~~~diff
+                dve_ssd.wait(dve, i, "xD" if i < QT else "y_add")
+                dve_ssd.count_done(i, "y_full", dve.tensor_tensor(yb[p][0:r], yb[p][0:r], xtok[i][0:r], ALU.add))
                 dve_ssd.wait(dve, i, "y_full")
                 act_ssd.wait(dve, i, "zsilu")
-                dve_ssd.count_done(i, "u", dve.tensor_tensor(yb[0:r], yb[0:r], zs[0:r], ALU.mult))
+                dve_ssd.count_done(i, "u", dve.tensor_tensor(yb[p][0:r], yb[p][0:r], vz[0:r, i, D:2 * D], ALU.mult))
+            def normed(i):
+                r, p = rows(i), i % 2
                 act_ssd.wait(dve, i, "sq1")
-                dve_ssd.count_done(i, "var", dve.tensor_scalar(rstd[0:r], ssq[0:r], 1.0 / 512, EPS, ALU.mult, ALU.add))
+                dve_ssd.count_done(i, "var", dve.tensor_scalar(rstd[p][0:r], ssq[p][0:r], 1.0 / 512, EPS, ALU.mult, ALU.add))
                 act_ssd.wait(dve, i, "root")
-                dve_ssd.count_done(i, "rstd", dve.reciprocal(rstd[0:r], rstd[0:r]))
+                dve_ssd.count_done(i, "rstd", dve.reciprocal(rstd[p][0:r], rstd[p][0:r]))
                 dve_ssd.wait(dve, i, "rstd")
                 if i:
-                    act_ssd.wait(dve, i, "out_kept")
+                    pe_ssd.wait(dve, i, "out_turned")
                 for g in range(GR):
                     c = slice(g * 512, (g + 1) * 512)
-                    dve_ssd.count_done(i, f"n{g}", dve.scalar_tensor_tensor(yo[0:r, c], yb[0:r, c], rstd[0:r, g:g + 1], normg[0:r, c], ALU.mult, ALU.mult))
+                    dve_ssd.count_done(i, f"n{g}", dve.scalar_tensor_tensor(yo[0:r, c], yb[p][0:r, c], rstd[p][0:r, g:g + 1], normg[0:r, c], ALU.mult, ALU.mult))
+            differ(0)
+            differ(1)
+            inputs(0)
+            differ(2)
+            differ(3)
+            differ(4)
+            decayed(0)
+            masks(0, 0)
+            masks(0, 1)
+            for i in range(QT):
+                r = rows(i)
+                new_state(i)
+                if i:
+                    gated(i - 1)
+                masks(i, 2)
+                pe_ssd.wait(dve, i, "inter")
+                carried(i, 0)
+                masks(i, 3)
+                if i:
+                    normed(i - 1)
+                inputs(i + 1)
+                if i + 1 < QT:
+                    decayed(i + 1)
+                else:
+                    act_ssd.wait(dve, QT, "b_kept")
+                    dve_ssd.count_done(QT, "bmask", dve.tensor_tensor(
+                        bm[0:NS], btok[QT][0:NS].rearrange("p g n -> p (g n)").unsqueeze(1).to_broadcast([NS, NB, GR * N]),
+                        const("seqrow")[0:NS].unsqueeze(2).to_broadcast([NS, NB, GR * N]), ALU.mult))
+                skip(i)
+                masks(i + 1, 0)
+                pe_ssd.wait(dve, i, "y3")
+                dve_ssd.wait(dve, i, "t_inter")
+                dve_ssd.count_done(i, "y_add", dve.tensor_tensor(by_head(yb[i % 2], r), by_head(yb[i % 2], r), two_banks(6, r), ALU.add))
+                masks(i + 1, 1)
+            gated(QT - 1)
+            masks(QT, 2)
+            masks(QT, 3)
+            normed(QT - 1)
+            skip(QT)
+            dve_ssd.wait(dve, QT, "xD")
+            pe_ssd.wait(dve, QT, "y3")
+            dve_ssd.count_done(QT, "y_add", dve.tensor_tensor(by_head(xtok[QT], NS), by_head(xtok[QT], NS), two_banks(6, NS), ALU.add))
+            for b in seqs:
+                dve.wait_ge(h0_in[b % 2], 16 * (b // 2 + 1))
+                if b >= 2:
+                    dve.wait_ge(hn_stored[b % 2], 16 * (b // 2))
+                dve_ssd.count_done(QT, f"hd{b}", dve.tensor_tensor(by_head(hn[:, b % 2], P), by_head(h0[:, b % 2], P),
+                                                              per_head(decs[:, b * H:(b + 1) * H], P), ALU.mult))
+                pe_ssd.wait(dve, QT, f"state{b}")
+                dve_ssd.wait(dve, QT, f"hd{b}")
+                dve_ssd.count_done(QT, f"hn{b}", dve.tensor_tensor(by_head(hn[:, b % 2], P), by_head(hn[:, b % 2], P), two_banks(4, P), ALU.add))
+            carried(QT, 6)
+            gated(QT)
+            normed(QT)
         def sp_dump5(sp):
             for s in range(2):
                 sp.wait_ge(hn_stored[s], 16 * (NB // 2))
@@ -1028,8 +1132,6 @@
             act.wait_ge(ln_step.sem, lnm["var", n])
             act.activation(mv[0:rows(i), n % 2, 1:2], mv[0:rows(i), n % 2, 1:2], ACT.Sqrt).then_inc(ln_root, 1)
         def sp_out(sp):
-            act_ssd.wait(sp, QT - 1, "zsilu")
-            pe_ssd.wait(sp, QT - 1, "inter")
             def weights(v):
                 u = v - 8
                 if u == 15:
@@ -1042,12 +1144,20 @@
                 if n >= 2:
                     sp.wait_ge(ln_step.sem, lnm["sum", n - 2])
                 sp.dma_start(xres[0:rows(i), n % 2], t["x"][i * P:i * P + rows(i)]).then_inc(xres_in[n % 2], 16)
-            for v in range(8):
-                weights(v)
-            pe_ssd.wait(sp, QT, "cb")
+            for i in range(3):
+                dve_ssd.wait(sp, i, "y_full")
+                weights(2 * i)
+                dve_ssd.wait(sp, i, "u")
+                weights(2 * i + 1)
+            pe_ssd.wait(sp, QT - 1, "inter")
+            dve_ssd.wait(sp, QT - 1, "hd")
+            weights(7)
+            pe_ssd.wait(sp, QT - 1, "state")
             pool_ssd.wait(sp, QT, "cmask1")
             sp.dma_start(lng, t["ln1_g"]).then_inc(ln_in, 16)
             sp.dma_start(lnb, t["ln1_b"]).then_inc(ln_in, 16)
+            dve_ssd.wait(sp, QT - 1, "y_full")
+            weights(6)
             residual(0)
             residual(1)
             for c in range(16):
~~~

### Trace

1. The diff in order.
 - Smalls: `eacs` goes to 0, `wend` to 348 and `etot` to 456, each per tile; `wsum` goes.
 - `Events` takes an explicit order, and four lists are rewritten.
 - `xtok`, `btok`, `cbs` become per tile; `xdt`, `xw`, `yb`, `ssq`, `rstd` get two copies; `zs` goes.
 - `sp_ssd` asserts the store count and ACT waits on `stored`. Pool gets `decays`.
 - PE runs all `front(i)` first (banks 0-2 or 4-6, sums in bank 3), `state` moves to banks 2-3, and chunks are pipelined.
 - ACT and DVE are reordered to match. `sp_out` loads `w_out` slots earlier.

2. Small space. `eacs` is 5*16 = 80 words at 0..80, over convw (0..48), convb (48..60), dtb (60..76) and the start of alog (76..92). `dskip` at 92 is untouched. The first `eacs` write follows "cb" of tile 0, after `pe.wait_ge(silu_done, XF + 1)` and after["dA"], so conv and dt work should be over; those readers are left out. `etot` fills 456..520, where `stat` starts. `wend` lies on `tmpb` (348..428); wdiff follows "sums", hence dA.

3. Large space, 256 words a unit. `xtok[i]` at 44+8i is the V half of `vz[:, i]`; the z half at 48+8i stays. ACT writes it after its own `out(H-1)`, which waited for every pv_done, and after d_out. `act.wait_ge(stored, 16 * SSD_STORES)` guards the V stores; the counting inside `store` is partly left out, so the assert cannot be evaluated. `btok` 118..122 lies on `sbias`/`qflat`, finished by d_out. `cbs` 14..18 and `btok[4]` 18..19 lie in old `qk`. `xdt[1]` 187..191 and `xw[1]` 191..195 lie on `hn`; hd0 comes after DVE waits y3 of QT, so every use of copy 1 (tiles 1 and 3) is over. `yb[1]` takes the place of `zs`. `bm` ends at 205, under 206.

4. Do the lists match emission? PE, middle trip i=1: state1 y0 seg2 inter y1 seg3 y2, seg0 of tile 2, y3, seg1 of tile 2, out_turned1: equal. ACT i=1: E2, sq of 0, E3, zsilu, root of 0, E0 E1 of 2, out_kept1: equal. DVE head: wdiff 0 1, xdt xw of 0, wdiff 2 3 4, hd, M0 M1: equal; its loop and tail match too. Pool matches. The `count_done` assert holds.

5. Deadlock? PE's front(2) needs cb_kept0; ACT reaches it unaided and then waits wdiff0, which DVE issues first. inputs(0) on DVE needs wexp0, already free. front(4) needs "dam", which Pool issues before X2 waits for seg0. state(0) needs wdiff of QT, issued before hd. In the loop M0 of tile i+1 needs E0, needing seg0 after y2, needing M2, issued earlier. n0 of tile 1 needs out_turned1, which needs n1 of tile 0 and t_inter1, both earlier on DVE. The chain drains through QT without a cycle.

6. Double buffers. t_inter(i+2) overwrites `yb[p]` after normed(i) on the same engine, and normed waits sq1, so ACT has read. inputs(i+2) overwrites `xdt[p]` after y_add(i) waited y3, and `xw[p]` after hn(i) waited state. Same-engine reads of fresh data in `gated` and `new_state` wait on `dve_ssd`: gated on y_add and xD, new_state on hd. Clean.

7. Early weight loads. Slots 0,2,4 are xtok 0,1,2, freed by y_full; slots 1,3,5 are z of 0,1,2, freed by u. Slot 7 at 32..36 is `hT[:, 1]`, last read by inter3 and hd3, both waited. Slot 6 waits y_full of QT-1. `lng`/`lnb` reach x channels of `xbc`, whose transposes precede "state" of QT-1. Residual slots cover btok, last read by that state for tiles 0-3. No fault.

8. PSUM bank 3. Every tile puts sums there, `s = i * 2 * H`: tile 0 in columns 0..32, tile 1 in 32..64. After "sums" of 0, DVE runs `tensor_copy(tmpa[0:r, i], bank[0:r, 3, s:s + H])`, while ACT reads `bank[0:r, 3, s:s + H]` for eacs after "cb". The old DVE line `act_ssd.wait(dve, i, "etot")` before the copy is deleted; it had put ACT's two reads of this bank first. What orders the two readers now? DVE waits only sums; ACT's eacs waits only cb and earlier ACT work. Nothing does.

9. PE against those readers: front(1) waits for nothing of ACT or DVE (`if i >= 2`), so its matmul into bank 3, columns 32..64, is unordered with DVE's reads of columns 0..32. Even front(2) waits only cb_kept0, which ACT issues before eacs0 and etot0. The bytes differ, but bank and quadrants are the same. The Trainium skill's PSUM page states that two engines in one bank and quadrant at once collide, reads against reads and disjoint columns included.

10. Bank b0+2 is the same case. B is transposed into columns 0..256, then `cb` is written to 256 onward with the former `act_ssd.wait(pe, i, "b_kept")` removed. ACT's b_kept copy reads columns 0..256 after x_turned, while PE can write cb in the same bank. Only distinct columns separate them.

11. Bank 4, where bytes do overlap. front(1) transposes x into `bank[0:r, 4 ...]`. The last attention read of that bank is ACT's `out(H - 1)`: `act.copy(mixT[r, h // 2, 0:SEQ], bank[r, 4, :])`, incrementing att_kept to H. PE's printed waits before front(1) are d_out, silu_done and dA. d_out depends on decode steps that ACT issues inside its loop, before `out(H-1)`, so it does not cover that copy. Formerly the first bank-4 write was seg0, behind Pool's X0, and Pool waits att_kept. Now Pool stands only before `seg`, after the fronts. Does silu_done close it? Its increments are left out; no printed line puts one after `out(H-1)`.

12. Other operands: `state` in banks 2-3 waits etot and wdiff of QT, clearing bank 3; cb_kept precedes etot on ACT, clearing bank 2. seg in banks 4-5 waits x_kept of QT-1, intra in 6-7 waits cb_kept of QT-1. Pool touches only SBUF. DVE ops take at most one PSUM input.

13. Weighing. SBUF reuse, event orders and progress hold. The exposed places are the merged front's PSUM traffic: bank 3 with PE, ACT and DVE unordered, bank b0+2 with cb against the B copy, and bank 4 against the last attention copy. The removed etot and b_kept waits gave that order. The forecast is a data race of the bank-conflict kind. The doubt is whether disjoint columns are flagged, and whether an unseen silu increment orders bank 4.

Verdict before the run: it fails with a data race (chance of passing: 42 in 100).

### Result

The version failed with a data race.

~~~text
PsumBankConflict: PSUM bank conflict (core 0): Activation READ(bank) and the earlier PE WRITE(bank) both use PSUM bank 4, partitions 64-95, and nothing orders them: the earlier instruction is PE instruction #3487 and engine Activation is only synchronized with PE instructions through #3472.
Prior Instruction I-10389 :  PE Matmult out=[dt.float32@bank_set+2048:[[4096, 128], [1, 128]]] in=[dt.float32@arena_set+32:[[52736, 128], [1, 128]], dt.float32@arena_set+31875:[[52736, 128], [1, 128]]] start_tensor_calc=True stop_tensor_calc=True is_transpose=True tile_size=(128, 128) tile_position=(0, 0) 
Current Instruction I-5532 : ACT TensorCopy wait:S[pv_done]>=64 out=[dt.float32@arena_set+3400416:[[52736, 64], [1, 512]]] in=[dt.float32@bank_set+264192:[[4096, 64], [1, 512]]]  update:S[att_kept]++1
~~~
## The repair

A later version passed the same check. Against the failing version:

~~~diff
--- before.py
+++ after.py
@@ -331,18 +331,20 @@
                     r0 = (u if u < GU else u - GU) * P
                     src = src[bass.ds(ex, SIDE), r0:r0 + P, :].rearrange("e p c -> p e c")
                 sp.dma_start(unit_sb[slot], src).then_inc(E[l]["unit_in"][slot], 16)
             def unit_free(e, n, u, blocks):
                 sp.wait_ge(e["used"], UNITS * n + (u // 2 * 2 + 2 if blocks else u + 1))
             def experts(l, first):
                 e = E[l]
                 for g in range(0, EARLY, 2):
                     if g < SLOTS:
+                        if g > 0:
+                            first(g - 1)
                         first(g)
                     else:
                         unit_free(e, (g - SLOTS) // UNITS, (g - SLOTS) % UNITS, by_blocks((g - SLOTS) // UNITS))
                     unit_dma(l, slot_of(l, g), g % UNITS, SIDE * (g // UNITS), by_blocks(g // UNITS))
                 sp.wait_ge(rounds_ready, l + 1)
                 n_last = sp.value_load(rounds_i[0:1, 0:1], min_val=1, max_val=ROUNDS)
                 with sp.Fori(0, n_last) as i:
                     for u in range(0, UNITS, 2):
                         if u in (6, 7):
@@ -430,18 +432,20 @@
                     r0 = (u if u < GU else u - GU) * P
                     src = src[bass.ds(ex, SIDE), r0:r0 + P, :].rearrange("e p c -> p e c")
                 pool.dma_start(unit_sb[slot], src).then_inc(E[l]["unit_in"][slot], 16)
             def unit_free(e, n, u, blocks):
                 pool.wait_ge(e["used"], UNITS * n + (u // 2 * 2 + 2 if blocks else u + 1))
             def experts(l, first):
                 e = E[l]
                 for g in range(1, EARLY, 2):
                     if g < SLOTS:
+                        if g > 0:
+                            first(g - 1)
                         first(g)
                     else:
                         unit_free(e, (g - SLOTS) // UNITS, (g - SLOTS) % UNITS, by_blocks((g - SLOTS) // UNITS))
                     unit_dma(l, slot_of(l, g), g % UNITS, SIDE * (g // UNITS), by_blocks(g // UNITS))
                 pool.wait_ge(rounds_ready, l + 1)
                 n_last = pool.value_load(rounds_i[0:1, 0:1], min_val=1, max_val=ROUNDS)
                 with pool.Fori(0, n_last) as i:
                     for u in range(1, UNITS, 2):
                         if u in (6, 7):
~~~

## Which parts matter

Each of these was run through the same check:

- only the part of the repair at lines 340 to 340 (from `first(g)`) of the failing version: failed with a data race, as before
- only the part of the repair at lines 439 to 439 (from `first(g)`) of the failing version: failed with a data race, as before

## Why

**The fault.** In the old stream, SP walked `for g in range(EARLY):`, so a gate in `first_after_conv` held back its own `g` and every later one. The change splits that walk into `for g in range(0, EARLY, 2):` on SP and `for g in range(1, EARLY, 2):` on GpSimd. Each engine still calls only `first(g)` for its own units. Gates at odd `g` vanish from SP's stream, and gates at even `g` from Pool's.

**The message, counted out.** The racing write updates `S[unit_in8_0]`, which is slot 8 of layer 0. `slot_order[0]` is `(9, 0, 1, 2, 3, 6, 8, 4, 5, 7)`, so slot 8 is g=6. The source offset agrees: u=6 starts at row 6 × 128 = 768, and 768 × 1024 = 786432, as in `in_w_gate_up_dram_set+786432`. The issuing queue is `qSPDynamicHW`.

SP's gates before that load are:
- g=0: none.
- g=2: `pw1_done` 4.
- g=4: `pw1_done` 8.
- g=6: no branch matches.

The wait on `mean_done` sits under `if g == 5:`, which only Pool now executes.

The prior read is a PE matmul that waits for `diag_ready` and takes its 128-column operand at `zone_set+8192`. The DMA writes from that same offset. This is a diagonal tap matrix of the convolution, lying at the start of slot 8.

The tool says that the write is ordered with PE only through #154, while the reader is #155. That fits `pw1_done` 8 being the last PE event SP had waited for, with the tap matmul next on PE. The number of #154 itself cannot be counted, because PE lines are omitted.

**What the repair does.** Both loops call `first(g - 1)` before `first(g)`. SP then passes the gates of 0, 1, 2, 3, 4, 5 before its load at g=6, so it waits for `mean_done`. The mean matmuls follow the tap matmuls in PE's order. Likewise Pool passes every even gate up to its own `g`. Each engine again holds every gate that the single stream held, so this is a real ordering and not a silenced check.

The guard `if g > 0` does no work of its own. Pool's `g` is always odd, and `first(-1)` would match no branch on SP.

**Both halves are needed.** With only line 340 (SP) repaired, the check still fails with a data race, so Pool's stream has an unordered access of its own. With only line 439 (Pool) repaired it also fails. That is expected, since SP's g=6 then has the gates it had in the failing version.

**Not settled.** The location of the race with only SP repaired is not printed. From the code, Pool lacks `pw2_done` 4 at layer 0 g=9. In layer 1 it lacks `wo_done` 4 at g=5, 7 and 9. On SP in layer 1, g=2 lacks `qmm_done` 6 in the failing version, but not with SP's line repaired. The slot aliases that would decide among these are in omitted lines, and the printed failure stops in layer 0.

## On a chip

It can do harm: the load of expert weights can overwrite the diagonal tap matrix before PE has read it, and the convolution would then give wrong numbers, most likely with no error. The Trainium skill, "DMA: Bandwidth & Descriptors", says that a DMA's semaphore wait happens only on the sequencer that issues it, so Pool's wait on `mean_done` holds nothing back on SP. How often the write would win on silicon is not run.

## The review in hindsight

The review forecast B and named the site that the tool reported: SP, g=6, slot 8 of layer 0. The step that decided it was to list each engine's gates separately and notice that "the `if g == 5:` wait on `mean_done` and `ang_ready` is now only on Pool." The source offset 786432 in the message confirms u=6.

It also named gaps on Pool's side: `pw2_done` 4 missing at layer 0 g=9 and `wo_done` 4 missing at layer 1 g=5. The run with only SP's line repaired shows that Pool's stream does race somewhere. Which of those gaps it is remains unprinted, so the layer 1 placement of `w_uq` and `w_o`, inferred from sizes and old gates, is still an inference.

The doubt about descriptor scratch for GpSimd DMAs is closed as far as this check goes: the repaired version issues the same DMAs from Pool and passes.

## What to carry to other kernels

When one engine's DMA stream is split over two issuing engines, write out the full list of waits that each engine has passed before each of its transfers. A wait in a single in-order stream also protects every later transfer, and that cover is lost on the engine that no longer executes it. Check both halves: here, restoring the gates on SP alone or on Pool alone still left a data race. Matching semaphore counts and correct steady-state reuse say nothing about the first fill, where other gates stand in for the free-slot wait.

++++++++++

### WHAT YOU WILL DO:
Pull each line containing "readers" from the records.

### FINAL ANSWER:
2. Small space. `eacs` is 5*16 = 80 words at 0..80, over convw (0..48), convb (48..60), dtb (60..76) and the start of alog (76..92). `dskip` at 92 is untouched. The first `eacs` write follows "cb" of tile 0, after `pe.wait_ge(silu_done, XF + 1)` and after["dA"], so conv and dt work should be over; those readers are left out. `etot` fills 456..520, where `stat` starts. `wend` lies on `tmpb` (348..428); wdiff follows "sums", hence dA.
8. PSUM bank 3. Every tile puts sums there, `s = i * 2 * H`: tile 0 in columns 0..32, tile 1 in 32..64. After "sums" of 0, DVE runs `tensor_copy(tmpa[0:r, i], bank[0:r, 3, s:s + H])`, while ACT reads `bank[0:r, 3, s:s + H]` for eacs after "cb". The old DVE line `act_ssd.wait(dve, i, "etot")` before the copy is deleted; it had put ACT's two reads of this bank first. What orders the two readers now? DVE waits only sums; ACT's eacs waits only cb and earlier ACT work. Nothing does.
9. PE against those readers: front(1) waits for nothing of ACT or DVE (`if i >= 2`), so its matmul into bank 3, columns 32..64, is unordered with DVE's reads of columns 0..32. Even front(2) waits only cb_kept0, which ACT issues before eacs0 and etot0. The bytes differ, but bank and quadrants are the same. The Trainium skill's PSUM page states that two engines in one bank and quadrant at once collide, reads against reads and disjoint columns included.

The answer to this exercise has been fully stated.